The stretch wanted below opens at the line containing "x_prompt: float32 [1, 128, 1024]" and closes at the line containing "dn_conv_w: float32 [1, 4, 3072]". Please return it exactly, with no other lines.
Start of Block
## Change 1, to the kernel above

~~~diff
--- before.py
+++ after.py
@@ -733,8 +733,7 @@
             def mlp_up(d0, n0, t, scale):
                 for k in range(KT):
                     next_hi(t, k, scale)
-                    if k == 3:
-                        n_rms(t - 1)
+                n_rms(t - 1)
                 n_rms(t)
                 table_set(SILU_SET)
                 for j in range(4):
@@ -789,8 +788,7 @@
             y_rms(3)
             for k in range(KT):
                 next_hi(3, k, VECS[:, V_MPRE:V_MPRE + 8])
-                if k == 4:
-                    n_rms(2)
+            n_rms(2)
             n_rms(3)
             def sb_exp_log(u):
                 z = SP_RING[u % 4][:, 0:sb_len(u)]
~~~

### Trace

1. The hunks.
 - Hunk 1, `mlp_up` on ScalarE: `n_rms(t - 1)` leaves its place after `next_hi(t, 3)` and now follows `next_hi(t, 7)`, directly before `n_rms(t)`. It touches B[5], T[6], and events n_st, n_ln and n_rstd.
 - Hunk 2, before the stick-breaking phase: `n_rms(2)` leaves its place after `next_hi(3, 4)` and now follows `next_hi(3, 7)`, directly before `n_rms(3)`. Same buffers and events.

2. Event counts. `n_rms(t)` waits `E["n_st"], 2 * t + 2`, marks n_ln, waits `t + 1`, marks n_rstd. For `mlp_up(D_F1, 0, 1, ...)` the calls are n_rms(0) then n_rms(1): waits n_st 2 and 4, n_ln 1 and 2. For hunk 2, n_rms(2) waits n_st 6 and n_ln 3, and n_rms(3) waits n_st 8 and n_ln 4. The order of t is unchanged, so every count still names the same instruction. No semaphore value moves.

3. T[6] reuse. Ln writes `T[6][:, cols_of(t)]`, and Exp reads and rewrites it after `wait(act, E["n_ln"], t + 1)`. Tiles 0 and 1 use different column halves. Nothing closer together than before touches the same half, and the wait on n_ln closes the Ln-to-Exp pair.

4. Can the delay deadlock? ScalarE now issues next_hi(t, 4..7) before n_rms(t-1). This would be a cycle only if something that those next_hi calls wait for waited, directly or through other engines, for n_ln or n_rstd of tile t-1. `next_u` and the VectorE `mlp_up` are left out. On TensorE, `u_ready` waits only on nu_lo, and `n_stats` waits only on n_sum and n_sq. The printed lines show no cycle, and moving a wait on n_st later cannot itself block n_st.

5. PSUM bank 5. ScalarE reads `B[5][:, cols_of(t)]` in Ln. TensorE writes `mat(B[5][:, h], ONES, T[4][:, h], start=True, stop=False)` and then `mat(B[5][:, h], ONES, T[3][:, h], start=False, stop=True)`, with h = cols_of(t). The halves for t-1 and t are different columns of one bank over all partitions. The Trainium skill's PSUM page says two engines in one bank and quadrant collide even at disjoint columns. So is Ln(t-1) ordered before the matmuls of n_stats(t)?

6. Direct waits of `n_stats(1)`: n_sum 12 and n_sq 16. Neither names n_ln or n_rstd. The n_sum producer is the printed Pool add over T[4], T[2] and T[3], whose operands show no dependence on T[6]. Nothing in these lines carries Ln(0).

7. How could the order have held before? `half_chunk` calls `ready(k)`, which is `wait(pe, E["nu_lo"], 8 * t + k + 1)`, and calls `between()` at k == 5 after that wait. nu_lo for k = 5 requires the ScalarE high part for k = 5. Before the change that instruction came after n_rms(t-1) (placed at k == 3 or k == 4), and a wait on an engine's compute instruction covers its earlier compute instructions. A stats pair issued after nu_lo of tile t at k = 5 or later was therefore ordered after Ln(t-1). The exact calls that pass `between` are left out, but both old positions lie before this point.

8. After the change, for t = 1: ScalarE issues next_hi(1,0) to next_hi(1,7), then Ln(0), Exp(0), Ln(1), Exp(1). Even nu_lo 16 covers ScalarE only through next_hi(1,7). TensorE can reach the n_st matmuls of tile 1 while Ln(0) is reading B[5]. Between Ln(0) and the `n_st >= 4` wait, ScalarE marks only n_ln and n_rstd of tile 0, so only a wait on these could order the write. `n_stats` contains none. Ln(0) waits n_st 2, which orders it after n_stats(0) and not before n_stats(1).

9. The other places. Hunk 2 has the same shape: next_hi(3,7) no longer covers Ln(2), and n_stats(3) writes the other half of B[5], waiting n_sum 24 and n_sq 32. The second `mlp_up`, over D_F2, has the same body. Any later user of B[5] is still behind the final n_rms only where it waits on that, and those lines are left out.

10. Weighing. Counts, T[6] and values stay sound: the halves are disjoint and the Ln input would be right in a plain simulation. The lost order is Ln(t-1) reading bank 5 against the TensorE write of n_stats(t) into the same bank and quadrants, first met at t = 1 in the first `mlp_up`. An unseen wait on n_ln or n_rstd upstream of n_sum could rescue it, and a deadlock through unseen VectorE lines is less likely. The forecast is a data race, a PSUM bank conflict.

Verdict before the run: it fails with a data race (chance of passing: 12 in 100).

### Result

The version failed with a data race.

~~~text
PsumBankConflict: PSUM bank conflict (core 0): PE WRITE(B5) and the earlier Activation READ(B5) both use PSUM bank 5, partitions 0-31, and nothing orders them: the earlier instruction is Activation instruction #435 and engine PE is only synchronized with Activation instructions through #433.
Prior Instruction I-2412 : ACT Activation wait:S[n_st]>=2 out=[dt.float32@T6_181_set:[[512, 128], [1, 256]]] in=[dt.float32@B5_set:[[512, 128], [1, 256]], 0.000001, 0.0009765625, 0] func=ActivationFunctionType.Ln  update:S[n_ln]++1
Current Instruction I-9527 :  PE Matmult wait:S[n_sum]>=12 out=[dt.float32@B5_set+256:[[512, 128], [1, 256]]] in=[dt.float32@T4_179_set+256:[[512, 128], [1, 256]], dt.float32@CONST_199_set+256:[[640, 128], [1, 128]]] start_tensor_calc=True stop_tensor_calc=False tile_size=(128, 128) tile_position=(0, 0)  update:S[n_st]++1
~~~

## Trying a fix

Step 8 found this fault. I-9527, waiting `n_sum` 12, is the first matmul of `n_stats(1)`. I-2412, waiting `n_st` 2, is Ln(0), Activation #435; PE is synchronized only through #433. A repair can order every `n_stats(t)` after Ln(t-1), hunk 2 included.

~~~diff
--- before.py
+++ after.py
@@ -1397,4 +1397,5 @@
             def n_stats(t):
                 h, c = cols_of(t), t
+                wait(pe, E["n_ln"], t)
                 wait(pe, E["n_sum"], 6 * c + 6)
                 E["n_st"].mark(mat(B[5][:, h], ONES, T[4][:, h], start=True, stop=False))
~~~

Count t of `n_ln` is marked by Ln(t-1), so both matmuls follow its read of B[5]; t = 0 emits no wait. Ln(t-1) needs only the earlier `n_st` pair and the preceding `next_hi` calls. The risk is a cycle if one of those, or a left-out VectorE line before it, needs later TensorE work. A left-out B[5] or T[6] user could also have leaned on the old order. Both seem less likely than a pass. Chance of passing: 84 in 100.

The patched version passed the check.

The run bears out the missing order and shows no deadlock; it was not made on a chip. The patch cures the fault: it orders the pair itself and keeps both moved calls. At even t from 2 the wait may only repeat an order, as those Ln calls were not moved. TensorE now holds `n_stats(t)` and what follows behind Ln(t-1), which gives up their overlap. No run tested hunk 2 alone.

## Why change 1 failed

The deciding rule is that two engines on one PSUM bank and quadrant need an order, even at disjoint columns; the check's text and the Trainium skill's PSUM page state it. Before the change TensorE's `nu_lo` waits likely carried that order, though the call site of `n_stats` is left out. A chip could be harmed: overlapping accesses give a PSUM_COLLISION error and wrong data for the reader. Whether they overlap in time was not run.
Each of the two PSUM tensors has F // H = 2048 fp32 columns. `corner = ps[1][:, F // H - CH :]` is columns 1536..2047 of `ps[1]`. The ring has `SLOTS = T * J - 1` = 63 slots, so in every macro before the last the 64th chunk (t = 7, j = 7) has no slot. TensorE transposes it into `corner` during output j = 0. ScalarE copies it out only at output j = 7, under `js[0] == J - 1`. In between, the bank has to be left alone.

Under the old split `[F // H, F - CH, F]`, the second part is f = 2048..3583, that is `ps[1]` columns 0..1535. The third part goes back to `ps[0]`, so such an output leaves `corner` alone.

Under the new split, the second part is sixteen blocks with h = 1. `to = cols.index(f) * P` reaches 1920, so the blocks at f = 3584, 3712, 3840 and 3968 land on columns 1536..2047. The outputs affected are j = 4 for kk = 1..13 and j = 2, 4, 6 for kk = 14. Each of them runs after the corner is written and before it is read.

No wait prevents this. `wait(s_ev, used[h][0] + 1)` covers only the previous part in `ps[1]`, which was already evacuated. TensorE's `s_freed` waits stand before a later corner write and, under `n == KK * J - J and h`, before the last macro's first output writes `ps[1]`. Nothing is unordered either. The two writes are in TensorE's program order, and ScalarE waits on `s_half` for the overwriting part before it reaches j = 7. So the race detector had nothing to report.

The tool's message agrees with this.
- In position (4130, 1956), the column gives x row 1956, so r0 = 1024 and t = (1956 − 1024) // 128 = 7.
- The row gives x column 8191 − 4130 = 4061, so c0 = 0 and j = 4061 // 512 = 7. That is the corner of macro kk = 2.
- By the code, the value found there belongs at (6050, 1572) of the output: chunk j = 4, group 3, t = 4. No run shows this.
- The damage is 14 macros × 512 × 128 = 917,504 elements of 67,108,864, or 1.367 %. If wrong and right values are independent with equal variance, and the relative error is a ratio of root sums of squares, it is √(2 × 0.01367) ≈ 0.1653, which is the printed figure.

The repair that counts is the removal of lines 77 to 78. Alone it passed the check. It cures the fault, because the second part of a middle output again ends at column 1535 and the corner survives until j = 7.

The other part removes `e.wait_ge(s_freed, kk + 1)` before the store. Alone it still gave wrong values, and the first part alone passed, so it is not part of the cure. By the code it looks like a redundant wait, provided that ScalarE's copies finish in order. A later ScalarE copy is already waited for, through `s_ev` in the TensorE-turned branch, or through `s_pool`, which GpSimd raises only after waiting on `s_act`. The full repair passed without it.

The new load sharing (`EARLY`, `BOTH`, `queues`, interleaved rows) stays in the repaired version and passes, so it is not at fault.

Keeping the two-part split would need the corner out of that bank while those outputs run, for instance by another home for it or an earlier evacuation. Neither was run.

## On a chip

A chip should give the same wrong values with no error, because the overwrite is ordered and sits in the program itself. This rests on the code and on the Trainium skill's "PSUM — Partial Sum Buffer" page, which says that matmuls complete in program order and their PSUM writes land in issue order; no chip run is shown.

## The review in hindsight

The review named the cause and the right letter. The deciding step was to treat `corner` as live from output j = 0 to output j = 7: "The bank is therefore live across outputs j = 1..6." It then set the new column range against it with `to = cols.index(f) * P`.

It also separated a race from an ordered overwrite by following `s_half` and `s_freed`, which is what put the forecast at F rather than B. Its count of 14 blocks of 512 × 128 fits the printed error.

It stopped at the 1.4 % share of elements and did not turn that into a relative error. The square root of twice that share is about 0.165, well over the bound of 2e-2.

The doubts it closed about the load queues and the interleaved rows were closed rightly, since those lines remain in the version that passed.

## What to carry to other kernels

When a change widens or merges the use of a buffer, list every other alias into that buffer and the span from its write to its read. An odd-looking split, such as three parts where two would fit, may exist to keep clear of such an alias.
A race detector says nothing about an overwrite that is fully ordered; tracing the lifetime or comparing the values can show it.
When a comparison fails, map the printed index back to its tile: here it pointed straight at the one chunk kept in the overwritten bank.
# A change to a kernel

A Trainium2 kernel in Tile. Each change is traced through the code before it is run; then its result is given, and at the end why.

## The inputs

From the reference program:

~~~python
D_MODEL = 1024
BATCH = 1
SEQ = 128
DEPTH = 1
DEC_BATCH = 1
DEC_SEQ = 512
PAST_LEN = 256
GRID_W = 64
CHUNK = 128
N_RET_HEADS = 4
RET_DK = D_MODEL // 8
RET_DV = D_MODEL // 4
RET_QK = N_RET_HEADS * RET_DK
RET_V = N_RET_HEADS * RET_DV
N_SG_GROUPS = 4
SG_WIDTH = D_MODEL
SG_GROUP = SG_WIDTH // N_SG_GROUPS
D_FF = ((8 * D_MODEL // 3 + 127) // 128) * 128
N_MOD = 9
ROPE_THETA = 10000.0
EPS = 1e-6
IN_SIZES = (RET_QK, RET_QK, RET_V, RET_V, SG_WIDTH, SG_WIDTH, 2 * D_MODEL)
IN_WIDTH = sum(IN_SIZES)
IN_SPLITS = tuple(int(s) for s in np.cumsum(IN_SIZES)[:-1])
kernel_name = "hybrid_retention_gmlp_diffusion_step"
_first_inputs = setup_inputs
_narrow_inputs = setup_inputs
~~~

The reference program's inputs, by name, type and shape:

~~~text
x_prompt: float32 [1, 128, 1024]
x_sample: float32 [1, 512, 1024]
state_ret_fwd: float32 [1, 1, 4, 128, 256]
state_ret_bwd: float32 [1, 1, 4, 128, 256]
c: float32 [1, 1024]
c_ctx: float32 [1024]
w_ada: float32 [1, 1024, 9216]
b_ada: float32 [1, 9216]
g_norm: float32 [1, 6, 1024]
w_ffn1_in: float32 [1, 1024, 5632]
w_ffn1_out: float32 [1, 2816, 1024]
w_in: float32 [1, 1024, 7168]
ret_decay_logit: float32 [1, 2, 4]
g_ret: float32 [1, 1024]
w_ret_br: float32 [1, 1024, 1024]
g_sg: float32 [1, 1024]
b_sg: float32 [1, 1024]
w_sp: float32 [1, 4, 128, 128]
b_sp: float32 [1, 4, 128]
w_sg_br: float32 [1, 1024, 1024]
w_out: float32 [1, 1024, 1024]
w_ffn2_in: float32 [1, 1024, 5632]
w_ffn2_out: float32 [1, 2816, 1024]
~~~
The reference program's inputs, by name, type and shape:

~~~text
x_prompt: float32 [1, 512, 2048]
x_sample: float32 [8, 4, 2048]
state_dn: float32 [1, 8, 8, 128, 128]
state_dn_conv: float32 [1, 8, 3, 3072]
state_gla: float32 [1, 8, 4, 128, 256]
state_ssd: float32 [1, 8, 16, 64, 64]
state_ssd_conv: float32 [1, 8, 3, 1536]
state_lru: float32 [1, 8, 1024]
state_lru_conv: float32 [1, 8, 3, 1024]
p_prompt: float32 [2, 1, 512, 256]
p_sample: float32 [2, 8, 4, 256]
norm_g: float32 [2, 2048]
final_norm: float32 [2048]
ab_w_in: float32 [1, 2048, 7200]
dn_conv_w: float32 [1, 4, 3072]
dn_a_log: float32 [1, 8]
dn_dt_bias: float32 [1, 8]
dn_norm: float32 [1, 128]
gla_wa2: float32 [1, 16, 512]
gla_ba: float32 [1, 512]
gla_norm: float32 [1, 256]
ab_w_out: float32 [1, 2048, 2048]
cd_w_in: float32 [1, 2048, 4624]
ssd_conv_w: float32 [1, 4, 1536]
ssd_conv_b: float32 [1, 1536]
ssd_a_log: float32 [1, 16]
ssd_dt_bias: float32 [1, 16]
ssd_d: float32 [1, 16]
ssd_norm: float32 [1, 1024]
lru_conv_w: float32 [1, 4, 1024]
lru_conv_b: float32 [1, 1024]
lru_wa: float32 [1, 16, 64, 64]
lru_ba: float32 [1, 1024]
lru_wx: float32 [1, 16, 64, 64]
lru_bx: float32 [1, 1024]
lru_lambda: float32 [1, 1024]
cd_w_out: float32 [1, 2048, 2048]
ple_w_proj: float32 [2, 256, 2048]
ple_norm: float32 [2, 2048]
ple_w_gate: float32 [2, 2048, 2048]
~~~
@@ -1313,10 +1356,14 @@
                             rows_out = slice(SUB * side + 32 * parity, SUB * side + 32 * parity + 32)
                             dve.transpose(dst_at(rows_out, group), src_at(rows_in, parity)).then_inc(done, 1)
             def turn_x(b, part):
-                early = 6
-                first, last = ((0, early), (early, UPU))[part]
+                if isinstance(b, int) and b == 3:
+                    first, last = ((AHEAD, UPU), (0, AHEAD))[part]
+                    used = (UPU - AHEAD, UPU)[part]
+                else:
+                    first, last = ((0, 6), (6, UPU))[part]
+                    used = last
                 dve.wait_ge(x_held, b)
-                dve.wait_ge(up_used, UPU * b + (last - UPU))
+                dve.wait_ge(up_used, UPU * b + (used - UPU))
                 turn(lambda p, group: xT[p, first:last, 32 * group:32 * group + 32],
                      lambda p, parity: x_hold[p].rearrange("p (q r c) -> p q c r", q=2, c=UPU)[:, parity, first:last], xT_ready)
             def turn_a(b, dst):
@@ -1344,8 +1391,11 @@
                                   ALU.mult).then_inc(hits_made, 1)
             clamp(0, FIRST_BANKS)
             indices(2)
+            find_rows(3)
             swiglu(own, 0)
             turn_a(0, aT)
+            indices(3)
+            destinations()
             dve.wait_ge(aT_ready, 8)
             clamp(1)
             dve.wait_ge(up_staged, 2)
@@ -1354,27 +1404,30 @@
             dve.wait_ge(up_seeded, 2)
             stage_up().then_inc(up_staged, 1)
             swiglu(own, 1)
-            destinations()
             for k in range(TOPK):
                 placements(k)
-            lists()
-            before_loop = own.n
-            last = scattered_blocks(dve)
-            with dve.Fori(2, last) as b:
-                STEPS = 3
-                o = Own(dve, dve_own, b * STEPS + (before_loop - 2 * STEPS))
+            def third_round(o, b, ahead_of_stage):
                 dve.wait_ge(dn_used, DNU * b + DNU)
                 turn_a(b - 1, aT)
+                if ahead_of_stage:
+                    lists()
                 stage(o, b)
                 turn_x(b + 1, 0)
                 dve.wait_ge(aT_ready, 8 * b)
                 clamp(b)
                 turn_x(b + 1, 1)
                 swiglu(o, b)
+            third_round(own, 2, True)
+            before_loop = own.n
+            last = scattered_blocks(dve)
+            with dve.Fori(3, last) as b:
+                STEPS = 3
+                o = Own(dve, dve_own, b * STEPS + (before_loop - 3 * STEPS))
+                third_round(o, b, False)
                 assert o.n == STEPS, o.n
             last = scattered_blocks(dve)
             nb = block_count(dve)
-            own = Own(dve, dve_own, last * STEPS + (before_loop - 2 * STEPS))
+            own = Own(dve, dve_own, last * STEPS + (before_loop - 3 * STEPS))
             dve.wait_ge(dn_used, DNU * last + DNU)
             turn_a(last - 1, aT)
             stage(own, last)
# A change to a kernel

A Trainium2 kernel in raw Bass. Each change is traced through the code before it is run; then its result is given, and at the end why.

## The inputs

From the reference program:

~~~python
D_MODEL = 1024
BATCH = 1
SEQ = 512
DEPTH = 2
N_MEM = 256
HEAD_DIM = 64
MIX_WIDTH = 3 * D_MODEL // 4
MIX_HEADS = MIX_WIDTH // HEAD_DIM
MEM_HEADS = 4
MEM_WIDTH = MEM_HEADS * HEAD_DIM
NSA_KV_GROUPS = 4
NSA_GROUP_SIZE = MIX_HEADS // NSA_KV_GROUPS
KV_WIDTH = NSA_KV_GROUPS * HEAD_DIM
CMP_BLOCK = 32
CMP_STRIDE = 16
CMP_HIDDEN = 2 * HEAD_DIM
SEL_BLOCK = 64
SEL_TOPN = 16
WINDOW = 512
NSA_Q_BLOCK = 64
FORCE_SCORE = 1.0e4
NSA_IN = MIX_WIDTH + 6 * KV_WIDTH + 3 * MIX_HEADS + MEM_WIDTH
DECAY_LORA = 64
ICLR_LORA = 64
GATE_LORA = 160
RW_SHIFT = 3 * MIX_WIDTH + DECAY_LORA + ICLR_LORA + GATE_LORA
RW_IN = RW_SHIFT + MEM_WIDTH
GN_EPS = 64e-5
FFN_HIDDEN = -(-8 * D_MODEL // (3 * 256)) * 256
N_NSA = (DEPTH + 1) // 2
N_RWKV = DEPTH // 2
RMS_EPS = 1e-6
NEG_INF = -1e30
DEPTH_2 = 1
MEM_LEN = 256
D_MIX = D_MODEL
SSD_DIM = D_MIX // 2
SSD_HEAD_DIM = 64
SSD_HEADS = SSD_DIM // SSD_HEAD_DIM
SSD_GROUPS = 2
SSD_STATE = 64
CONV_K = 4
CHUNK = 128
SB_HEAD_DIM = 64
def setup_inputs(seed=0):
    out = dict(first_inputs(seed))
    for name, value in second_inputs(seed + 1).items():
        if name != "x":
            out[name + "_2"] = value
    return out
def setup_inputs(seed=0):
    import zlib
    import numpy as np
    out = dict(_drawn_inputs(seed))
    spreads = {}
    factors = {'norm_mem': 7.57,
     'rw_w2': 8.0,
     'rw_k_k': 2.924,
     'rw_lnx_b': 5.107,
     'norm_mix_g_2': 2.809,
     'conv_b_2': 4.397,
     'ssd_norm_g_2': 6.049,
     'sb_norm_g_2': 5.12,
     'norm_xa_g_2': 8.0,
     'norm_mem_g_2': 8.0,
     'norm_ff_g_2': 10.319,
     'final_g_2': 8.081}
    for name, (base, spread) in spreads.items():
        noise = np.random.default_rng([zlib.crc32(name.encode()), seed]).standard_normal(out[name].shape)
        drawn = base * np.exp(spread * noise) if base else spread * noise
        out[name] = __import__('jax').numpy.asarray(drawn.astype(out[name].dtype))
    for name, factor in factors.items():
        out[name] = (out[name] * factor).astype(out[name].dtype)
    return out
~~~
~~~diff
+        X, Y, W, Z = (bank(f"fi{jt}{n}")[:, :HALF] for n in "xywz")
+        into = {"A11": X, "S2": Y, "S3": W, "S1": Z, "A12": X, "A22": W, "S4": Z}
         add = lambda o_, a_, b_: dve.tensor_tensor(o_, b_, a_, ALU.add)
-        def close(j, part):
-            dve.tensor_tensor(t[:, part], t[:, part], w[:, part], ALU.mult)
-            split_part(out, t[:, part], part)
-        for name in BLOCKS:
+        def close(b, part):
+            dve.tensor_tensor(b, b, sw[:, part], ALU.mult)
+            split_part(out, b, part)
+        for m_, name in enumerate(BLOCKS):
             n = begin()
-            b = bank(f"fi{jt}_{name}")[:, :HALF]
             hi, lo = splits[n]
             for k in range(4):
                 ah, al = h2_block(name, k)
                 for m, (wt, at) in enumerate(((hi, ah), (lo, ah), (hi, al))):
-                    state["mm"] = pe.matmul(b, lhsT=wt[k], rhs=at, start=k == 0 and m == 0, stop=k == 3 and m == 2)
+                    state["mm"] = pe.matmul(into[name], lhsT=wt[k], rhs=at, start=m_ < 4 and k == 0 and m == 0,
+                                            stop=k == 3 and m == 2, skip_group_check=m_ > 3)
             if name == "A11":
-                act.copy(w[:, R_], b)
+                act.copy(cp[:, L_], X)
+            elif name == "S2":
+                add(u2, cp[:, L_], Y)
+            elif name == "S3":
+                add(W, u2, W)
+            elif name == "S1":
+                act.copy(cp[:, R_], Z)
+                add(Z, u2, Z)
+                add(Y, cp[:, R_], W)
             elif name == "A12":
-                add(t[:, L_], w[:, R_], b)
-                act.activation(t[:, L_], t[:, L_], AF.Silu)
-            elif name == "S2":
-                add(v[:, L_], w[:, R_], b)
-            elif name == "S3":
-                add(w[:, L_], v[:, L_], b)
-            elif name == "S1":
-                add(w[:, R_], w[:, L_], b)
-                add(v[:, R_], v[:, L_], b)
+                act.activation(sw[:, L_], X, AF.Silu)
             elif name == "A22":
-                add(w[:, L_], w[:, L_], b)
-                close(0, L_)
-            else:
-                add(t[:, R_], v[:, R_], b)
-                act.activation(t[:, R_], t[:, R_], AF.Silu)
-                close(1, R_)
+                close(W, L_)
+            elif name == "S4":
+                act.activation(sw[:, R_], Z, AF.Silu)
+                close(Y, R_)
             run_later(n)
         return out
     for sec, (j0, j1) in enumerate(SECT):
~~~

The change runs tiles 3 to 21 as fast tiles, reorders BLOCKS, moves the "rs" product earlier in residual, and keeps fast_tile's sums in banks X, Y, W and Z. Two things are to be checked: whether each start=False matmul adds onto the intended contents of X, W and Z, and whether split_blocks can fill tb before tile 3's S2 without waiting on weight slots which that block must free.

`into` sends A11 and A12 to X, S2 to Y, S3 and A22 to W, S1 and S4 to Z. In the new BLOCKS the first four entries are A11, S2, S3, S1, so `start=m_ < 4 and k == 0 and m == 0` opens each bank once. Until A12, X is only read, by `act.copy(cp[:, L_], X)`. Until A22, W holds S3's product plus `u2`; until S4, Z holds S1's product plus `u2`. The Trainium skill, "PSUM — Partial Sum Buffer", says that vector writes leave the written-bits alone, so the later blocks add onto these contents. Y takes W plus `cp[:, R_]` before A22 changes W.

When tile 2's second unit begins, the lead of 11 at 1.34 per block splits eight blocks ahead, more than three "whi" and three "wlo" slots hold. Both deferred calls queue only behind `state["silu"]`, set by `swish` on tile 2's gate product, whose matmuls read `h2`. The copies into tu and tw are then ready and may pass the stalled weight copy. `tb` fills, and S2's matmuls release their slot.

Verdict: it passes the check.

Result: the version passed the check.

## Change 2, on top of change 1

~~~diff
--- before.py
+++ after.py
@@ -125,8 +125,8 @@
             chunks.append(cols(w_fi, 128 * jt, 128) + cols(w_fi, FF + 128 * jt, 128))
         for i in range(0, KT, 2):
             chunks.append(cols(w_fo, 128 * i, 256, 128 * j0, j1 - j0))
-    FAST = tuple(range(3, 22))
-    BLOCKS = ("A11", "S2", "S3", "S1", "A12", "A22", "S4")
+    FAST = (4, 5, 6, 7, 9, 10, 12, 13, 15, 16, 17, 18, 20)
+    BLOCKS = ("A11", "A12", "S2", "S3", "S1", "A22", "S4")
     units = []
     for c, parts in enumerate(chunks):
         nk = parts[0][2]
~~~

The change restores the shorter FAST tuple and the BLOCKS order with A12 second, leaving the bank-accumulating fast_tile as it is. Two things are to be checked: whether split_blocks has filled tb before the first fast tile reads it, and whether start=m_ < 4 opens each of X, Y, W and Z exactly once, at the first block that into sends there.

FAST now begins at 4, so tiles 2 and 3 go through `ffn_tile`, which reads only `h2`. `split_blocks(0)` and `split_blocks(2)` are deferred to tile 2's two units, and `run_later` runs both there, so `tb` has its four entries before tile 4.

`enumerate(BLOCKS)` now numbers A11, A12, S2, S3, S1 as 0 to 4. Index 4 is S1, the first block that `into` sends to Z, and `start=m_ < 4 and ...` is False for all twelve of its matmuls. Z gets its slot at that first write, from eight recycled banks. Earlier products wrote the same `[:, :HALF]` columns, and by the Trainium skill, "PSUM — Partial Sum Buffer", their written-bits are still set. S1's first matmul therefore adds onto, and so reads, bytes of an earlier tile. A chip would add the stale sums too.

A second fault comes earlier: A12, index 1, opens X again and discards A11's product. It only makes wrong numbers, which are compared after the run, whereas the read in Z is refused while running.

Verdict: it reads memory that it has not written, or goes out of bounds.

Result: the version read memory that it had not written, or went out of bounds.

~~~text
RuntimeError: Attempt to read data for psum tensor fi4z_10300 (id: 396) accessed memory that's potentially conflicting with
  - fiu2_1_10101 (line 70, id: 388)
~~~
End of Block
• [PROBLEM SOLUTION]:
x_prompt: float32 [1, 128, 1024]
x_sample: float32 [1, 512, 1024]
state_ret_fwd: float32 [1, 1, 4, 128, 256]
state_ret_bwd: float32 [1, 1, 4, 128, 256]
c: float32 [1, 1024]
c_ctx: float32 [1024]
w_ada: float32 [1, 1024, 9216]
b_ada: float32 [1, 9216]
g_norm: float32 [1, 6, 1024]
w_ffn1_in: float32 [1, 1024, 5632]
w_ffn1_out: float32 [1, 2816, 1024]
w_in: float32 [1, 1024, 7168]
ret_decay_logit: float32 [1, 2, 4]
g_ret: float32 [1, 1024]
w_ret_br: float32 [1, 1024, 1024]
g_sg: float32 [1, 1024]
b_sg: float32 [1, 1024]
w_sp: float32 [1, 4, 128, 128]
b_sp: float32 [1, 4, 128]
w_sg_br: float32 [1, 1024, 1024]
w_out: float32 [1, 1024, 1024]
w_ffn2_in: float32 [1, 1024, 5632]
w_ffn2_out: float32 [1, 2816, 1024]
~~~
The reference program's inputs, by name, type and shape:

~~~text
x_prompt: float32 [1, 512, 2048]
x_sample: float32 [8, 4, 2048]
state_dn: float32 [1, 8, 8, 128, 128]
state_dn_conv: float32 [1, 8, 3, 3072]
state_gla: float32 [1, 8, 4, 128, 256]
state_ssd: float32 [1, 8, 16, 64, 64]
state_ssd_conv: float32 [1, 8, 3, 1536]
state_lru: float32 [1, 8, 1024]
state_lru_conv: float32 [1, 8, 3, 1024]
p_prompt: float32 [2, 1, 512, 256]
p_sample: float32 [2, 8, 4, 256]
norm_g: float32 [2, 2048]
final_norm: float32 [2048]
ab_w_in: float32 [1, 2048, 7200]
dn_conv_w: float32 [1, 4, 3072]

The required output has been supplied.